Please return every line from the entries that has the string "against" in it.
---------- STUDY MATERIAL ----------
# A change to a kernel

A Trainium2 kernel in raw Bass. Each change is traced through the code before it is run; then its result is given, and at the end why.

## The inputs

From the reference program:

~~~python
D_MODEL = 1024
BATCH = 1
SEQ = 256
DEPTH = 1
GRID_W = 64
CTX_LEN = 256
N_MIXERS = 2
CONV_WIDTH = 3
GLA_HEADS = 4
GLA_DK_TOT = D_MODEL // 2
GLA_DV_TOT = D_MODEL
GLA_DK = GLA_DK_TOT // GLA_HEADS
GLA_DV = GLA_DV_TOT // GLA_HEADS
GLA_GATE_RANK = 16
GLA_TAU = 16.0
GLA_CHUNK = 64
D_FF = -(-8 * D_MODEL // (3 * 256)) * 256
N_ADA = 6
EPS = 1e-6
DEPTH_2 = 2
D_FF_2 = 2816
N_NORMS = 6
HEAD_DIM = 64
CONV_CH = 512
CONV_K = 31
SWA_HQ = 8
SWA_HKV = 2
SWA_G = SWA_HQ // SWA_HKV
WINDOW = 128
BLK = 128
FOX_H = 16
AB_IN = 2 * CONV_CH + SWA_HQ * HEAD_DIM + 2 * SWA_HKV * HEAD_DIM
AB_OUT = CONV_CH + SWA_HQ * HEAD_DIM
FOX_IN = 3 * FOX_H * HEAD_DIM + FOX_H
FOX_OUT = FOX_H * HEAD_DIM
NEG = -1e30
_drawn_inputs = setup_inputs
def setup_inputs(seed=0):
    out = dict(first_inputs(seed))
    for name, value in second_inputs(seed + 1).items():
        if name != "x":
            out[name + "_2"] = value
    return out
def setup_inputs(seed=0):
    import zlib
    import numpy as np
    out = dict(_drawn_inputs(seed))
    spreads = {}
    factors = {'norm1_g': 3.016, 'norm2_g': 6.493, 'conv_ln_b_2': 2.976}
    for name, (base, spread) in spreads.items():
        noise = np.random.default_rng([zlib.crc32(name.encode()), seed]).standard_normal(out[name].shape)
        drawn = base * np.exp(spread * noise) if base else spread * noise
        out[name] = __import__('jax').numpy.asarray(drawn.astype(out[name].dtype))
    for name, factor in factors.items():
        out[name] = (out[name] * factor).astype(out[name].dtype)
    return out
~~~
----------
---------- STUDY MATERIAL ----------
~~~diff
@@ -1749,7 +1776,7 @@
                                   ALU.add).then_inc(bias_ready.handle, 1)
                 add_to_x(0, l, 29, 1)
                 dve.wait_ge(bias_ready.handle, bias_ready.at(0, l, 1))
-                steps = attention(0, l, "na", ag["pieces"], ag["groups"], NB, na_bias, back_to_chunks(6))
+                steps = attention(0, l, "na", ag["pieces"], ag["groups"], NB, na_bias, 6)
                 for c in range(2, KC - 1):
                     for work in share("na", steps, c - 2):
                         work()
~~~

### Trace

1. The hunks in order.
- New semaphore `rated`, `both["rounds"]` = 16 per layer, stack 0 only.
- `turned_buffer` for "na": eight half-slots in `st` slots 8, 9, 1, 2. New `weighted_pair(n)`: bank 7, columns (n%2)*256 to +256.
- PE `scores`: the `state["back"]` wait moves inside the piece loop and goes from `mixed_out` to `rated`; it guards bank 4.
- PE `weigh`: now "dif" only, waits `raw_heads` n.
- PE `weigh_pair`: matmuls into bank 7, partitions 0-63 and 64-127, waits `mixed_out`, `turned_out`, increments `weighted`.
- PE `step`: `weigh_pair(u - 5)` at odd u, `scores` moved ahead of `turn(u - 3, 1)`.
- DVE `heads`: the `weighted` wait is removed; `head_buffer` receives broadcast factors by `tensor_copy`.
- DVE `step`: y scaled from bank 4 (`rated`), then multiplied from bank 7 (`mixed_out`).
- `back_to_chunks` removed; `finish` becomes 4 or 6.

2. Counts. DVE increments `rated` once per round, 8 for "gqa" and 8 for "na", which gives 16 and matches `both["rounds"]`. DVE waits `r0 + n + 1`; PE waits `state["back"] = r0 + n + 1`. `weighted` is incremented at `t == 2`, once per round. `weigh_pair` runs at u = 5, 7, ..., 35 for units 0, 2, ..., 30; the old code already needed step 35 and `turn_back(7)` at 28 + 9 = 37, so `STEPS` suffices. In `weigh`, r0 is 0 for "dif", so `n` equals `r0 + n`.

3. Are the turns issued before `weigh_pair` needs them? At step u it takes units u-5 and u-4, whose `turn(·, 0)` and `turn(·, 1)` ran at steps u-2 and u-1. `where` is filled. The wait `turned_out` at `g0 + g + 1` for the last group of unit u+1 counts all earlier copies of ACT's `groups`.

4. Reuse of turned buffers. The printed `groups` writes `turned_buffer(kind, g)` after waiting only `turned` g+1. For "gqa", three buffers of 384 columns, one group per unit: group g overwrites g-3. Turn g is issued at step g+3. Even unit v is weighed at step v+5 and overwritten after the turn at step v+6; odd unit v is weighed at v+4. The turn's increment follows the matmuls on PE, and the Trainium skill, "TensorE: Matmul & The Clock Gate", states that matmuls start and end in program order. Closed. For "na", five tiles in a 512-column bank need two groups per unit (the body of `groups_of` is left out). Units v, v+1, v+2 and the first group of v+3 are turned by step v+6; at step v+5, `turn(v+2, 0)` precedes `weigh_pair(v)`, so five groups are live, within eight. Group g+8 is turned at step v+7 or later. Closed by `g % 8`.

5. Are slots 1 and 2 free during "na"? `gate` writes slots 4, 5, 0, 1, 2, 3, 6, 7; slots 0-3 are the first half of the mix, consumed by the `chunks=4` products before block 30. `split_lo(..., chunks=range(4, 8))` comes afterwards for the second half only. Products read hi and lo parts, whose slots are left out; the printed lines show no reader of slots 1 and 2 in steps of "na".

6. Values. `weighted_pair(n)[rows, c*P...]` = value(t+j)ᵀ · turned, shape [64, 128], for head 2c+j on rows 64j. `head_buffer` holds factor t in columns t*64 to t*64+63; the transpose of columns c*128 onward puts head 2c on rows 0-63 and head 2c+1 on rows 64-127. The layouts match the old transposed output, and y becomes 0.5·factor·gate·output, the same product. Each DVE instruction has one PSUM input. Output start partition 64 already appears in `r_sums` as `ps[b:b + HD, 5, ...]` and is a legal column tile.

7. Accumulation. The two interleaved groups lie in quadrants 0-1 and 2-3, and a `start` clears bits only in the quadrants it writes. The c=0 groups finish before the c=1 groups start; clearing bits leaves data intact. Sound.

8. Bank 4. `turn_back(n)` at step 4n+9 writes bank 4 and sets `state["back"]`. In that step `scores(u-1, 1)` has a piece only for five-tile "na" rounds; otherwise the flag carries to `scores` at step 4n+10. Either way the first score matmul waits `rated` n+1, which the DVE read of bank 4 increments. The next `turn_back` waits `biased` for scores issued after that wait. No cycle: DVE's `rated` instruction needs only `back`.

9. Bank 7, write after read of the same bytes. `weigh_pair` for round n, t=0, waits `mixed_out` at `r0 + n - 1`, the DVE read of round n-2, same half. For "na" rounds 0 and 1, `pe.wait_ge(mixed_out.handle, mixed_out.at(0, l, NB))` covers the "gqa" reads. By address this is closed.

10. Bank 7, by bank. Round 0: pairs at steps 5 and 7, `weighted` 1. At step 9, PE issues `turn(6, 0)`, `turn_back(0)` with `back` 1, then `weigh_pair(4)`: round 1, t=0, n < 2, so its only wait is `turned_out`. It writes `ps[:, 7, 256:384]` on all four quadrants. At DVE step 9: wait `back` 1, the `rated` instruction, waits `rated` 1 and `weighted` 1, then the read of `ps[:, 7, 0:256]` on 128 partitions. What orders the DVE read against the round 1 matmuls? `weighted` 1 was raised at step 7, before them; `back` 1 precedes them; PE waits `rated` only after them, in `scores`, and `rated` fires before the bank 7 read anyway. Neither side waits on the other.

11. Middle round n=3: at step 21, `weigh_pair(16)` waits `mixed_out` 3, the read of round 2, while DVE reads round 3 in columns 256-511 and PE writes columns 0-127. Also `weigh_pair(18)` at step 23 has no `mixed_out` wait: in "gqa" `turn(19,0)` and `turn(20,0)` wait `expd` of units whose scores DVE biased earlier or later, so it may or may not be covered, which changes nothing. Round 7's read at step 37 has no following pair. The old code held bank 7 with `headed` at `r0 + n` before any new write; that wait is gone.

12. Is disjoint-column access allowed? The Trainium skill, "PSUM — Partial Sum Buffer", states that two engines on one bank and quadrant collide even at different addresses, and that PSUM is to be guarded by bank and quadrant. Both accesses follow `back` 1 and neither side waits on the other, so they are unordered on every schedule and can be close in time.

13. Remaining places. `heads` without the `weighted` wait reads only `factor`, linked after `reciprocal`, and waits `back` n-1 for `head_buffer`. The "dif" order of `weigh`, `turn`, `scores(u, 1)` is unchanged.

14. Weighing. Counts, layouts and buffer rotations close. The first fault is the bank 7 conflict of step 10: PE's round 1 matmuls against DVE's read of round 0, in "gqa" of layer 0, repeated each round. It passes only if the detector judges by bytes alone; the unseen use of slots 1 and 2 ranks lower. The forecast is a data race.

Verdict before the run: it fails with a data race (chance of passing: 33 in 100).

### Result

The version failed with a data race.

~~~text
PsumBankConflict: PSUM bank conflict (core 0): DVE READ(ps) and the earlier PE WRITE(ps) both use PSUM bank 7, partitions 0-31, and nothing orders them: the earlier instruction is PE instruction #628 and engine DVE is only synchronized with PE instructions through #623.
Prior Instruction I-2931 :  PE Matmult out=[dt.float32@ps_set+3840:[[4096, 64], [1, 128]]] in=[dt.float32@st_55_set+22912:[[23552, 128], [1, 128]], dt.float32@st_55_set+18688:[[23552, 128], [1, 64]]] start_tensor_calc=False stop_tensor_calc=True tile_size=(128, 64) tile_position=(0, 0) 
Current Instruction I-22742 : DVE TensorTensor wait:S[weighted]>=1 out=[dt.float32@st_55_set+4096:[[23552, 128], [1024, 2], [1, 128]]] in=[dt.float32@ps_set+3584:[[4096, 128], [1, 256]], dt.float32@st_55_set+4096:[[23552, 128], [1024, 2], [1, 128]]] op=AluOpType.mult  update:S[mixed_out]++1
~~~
----------
---------- STUDY MATERIAL ----------
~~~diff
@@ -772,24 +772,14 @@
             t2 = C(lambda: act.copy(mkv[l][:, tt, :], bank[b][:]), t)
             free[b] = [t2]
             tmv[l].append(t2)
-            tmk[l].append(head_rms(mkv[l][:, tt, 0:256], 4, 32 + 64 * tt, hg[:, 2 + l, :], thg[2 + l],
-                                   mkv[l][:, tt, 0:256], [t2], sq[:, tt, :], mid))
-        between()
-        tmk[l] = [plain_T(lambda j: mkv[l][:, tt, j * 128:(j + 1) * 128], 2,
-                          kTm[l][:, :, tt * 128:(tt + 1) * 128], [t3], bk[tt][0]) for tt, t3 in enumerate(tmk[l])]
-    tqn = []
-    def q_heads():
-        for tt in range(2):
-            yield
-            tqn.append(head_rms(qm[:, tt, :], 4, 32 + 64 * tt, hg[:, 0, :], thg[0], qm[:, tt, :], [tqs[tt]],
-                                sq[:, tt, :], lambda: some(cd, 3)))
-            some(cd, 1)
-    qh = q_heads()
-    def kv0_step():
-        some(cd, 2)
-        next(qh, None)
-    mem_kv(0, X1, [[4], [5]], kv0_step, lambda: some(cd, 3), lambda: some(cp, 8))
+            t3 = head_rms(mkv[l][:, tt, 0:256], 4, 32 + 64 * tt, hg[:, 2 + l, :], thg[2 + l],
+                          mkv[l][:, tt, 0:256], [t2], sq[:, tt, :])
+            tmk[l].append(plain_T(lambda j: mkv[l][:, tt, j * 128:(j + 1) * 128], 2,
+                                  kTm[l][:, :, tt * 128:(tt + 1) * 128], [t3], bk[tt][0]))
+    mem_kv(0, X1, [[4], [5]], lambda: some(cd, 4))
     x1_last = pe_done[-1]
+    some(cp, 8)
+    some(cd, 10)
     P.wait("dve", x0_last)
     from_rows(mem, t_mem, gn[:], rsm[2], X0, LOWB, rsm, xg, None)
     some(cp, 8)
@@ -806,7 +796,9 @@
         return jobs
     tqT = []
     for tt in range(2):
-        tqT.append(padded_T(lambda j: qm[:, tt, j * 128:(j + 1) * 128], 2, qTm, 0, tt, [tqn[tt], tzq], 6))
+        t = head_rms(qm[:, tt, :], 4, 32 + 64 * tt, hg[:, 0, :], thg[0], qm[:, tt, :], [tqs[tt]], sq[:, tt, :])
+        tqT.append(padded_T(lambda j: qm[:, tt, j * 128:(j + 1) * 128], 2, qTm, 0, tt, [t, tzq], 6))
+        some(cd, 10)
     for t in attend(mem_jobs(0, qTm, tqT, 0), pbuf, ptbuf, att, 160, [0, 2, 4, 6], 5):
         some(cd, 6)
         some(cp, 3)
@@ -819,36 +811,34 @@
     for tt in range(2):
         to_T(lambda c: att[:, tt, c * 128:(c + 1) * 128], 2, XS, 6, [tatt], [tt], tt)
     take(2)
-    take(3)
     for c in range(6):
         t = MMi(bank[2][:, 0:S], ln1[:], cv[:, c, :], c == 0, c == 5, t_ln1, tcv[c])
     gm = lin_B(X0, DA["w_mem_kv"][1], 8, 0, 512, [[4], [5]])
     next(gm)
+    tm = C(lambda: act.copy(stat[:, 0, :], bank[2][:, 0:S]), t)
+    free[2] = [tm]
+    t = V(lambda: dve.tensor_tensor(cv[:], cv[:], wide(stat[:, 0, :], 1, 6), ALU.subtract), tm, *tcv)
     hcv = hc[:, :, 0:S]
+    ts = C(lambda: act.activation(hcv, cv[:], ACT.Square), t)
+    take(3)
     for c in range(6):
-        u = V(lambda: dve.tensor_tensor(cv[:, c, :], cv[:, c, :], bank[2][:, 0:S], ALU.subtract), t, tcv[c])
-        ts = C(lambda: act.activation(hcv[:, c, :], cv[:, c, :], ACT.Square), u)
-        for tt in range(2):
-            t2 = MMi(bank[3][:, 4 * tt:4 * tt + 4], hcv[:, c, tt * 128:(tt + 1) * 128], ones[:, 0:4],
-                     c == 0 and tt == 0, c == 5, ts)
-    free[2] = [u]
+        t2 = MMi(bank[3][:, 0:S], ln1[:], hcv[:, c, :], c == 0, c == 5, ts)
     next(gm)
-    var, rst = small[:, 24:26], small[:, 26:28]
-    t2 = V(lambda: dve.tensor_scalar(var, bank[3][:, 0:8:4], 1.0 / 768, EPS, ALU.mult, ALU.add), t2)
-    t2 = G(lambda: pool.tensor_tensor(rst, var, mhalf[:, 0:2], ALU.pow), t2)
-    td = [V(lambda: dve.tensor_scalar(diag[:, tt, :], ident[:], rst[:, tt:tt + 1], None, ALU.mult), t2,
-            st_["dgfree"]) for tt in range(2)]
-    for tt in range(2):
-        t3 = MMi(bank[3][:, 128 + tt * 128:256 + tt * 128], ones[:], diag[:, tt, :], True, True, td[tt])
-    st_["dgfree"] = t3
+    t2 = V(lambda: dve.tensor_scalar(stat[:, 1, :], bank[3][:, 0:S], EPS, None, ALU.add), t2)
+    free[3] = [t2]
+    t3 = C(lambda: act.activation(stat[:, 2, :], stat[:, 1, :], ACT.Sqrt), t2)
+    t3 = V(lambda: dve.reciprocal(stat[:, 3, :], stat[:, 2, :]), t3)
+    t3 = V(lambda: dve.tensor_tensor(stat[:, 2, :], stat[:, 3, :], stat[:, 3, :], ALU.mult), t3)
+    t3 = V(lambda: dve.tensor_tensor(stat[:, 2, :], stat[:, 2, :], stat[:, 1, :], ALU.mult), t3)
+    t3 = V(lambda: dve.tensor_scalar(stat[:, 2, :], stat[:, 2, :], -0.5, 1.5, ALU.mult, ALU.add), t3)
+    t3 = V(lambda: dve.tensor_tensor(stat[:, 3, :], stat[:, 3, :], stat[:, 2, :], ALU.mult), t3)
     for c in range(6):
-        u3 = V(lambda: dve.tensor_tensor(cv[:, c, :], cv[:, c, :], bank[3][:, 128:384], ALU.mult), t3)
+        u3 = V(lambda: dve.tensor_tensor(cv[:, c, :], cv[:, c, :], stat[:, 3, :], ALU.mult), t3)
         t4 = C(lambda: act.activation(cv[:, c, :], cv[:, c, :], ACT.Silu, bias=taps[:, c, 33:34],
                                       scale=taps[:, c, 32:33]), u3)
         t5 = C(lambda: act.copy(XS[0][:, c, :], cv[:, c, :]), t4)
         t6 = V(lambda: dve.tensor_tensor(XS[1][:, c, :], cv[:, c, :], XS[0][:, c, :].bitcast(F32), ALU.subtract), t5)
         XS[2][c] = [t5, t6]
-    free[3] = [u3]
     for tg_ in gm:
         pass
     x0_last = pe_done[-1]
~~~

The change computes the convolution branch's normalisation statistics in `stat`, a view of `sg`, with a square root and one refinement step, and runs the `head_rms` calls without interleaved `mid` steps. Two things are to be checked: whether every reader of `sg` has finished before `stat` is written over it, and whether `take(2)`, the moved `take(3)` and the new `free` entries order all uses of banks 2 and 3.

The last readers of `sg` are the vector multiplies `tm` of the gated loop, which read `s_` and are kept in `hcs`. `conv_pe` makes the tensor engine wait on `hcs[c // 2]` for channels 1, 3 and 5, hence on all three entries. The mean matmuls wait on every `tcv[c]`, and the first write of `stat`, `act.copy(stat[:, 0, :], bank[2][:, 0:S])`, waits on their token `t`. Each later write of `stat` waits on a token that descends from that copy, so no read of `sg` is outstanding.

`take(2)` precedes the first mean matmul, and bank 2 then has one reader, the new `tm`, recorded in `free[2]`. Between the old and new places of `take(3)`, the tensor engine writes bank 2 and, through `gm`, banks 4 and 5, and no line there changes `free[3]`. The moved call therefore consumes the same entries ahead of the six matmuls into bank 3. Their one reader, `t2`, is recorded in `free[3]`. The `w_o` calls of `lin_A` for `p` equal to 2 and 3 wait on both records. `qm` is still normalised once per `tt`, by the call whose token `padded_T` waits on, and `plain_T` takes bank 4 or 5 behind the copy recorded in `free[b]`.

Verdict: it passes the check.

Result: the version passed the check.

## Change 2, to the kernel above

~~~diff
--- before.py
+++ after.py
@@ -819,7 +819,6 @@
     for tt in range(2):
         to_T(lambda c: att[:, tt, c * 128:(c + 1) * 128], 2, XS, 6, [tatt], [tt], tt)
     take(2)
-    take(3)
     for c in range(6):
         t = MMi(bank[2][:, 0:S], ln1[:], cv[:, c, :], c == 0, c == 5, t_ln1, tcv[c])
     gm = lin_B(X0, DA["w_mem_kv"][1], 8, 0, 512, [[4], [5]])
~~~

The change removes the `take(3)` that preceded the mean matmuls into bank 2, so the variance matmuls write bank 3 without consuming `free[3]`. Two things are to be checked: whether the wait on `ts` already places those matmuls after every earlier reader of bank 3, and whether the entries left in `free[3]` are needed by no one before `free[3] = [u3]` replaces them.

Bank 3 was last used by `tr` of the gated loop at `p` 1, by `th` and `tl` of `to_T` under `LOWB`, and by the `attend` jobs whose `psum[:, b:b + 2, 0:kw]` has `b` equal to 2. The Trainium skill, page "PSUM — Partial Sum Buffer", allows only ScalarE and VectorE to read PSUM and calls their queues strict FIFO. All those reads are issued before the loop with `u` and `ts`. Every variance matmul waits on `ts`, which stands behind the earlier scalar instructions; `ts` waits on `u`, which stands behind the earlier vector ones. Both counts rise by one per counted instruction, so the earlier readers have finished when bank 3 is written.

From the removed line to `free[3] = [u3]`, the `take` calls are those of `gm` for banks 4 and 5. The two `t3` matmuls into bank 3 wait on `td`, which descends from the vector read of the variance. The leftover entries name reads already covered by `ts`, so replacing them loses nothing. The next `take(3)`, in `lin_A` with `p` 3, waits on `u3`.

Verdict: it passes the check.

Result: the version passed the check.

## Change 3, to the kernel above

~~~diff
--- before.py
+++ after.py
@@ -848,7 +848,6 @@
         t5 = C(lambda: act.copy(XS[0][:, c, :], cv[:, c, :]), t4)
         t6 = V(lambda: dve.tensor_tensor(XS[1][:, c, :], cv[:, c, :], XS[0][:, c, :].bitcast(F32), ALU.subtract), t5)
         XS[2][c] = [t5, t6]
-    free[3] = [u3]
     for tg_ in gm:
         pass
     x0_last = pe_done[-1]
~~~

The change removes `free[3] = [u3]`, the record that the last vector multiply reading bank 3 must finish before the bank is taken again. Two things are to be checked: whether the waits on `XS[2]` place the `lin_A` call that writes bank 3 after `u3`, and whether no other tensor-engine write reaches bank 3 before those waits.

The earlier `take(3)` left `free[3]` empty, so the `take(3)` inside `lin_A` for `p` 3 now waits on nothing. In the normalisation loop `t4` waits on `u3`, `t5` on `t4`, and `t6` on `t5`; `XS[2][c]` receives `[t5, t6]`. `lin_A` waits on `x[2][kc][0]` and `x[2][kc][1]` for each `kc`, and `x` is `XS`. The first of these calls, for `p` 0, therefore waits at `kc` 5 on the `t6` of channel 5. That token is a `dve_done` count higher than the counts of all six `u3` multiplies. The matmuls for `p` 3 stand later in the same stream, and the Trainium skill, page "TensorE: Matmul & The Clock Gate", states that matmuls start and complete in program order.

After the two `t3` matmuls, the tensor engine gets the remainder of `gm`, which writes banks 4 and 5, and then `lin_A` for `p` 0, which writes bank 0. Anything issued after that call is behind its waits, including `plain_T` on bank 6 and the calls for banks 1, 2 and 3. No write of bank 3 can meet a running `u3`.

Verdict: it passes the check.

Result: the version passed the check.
----------
ANSWER =>
10. Bank 7, by bank. Round 0: pairs at steps 5 and 7, `weighted` 1. At step 9, PE issues `turn(6, 0)`, `turn_back(0)` with `back` 1, then `weigh_pair(4)`: round 1, t=0, n < 2, so its only wait is `turned_out`. It writes `ps[:, 7, 256:384]` on all four quadrants. At DVE step 9: wait `back` 1, the `rated` instruction, waits `rated` 1 and `weighted` 1, then the read of `ps[:, 7, 0:256]` on 128 partitions. What orders the DVE read against the round 1 matmuls? `weighted` 1 was raised at step 7, before them; `back` 1 precedes them; PE waits `rated` only after them, in `scores`, and `rated` fires before the bank 7 read anyway. Neither side waits on the other.
14. Weighing. Counts, layouts and buffer rotations close. The first fault is the bank 7 conflict of step 10: PE's round 1 matmuls against DVE's read of round 0, in "gqa" of layer 0, repeated each round. It passes only if the detector judges by bytes alone; the unseen use of slots 1 and 2 ranks lower. The forecast is a data race.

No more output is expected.